A complete answer includes every line below with the word "leaves".

* * * * *

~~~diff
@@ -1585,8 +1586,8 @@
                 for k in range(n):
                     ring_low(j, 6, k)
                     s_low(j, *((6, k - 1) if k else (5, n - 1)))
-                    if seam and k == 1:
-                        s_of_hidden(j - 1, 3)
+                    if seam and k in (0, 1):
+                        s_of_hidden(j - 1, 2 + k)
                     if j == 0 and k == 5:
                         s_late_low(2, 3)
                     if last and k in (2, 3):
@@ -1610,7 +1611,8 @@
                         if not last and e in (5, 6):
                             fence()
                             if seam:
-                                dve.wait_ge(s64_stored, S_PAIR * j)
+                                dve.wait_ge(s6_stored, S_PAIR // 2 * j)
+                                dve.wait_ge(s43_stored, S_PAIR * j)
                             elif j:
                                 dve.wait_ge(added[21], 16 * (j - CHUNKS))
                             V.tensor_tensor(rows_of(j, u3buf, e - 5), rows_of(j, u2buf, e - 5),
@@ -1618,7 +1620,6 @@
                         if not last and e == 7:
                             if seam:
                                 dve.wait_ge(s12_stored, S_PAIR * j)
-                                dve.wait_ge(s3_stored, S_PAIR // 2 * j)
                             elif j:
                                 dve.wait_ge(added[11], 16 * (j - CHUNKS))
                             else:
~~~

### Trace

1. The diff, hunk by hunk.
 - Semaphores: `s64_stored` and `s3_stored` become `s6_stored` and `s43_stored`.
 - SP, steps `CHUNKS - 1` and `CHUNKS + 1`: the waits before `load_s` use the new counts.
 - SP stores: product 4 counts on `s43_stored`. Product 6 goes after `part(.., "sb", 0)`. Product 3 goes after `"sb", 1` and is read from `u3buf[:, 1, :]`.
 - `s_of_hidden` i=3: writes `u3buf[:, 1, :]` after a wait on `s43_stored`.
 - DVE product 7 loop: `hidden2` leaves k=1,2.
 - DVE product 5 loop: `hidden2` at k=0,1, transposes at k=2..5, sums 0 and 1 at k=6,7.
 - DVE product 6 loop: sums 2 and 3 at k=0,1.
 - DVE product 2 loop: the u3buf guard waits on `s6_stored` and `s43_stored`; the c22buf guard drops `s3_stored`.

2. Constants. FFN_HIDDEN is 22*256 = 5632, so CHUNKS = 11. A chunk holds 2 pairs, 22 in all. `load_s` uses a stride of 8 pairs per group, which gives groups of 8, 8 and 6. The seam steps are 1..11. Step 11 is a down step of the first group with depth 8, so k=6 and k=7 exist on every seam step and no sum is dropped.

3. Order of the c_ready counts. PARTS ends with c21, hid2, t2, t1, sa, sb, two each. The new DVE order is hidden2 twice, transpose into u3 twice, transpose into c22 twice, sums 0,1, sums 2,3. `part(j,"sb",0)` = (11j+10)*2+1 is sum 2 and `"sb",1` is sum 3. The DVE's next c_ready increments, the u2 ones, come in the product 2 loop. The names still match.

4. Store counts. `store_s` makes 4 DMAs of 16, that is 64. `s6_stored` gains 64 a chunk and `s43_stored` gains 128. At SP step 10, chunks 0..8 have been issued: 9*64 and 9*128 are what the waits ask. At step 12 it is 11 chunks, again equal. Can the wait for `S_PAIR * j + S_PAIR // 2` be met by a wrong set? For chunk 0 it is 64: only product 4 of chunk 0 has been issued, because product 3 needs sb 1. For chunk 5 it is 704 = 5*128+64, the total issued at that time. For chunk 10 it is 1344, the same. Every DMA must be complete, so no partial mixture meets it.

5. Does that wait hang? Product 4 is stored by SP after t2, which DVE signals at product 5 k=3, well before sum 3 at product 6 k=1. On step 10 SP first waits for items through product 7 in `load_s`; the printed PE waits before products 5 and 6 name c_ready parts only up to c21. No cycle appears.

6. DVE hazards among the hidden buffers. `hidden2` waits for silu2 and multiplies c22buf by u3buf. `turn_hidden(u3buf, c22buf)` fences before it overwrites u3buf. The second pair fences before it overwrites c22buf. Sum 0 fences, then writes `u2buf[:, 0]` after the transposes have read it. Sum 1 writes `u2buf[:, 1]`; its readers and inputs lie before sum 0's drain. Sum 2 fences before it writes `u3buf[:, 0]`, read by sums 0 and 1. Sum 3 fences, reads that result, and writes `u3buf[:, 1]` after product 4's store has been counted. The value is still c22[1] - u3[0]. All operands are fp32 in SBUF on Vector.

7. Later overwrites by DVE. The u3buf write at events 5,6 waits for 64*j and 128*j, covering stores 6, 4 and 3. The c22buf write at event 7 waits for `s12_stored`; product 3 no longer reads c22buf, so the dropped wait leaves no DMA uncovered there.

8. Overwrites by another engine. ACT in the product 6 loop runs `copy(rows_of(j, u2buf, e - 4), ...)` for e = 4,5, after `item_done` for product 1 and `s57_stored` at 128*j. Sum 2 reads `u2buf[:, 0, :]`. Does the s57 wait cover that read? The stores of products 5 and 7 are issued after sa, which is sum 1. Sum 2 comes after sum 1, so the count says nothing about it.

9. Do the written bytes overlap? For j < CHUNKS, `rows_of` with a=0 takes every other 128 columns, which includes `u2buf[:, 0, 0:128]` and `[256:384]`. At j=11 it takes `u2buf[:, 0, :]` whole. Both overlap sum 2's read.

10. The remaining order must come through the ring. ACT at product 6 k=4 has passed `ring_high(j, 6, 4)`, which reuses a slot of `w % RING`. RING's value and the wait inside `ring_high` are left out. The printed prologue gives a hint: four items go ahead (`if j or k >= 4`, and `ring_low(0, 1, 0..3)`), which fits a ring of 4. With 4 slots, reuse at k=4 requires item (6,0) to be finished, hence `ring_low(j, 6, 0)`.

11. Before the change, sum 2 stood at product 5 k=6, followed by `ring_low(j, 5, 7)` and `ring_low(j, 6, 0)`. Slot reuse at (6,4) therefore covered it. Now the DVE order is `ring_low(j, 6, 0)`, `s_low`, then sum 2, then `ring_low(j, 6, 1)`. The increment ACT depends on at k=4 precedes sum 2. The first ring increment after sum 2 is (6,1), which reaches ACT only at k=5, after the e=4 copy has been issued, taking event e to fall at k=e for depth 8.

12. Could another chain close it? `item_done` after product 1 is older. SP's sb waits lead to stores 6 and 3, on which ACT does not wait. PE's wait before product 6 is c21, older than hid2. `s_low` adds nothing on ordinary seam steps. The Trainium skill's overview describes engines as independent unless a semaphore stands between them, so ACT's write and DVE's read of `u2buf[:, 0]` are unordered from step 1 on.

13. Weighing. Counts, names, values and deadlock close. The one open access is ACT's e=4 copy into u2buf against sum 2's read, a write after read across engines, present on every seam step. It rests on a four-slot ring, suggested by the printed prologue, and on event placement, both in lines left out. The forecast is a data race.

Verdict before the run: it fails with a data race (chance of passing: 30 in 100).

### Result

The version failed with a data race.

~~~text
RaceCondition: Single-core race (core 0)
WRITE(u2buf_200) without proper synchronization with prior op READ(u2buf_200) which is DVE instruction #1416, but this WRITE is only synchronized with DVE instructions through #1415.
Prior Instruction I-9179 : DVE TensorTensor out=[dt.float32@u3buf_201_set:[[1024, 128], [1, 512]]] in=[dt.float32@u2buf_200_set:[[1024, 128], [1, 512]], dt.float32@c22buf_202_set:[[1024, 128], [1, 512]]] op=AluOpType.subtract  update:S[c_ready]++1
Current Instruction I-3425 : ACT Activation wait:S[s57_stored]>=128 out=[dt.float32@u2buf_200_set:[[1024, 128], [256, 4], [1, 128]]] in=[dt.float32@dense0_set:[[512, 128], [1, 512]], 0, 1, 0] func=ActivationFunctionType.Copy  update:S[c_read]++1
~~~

* * * * *

** Answer for the task **
 - DVE product 7 loop: `hidden2` leaves k=1,2.
7. Later overwrites by DVE. The u3buf write at events 5,6 waits for 64*j and 128*j, covering stores 6, 4 and 3. The c22buf write at event 7 waits for `s12_stored`; product 3 no longer reads c22buf, so the dropped wait leaves no DMA uncovered there.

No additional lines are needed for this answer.